TASK
Among the lines below, which ones contain the word "forms"? Copy every such line.

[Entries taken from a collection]
============
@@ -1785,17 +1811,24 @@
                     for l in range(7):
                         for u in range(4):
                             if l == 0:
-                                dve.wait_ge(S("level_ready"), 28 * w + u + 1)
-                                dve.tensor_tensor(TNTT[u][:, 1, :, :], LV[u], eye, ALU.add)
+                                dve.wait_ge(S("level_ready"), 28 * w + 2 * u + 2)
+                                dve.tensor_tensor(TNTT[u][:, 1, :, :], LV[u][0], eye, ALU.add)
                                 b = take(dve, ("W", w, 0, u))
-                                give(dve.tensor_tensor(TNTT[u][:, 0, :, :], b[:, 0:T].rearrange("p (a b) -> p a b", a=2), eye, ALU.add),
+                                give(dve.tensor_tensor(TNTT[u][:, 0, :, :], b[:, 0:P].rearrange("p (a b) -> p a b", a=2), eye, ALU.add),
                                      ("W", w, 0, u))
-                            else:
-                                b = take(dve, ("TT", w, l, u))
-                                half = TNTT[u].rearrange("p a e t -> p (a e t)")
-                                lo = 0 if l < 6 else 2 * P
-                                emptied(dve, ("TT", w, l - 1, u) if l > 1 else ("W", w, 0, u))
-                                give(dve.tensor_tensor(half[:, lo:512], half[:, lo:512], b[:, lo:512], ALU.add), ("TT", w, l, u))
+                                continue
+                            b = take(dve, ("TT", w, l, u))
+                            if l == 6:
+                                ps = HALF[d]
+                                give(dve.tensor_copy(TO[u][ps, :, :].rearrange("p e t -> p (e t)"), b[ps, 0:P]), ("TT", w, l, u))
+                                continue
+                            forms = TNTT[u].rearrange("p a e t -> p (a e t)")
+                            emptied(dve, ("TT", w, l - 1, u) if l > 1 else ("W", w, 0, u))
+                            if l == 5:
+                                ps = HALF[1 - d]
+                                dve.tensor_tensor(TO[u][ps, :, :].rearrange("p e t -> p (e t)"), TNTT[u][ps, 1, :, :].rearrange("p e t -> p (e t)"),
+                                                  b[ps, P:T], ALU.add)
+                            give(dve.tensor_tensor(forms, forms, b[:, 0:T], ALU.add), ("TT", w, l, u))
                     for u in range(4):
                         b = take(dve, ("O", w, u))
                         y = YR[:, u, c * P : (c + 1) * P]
============
TASK SOLUTION
+                            forms = TNTT[u].rearrange("p a e t -> p (a e t)")
+                            give(dve.tensor_tensor(forms, forms, b[:, 0:T], ALU.add), ("TT", w, l, u))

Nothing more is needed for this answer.